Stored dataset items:
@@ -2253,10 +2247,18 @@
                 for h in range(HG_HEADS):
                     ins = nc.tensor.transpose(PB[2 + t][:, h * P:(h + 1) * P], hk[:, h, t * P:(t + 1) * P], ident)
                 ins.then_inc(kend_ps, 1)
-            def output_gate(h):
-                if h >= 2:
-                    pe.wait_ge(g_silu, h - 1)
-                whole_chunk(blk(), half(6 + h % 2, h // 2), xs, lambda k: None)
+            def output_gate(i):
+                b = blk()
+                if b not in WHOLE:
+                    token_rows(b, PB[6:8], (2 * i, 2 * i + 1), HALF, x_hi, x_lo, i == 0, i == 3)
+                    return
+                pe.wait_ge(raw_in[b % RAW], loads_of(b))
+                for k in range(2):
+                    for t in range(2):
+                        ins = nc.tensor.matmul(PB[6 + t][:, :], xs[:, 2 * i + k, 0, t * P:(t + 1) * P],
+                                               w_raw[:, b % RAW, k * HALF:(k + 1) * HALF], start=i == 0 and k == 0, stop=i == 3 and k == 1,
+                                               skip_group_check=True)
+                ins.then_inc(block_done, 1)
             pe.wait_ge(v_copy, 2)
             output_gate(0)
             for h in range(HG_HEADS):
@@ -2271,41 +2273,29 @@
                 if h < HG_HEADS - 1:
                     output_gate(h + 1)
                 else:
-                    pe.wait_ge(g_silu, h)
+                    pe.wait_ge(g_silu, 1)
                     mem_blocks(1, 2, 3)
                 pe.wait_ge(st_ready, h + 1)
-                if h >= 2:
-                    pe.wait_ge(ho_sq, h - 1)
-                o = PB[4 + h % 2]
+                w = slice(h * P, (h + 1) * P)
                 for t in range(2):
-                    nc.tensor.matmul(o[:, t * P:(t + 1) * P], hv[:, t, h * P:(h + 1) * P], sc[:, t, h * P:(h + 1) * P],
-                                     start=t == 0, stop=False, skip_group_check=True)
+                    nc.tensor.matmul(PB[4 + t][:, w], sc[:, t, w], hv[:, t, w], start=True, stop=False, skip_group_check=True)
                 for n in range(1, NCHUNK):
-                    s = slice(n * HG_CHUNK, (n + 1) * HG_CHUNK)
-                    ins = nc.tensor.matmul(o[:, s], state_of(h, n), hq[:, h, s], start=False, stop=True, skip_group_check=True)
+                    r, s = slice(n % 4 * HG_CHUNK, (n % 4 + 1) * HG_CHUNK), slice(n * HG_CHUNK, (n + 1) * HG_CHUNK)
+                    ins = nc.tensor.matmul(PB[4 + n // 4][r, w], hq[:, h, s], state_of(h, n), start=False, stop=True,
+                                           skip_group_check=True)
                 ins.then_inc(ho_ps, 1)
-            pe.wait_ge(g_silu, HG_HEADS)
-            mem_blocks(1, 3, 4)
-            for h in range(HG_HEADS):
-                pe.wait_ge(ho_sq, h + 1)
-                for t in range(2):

Your objective> Return the lines from the line containing "mem_blocks(1, 3, 4)" to the end of the entries above, exactly as they appear and with no other output.

Response box>
-            mem_blocks(1, 3, 4)
-            for h in range(HG_HEADS):
-                pe.wait_ge(ho_sq, h + 1)
-                for t in range(2):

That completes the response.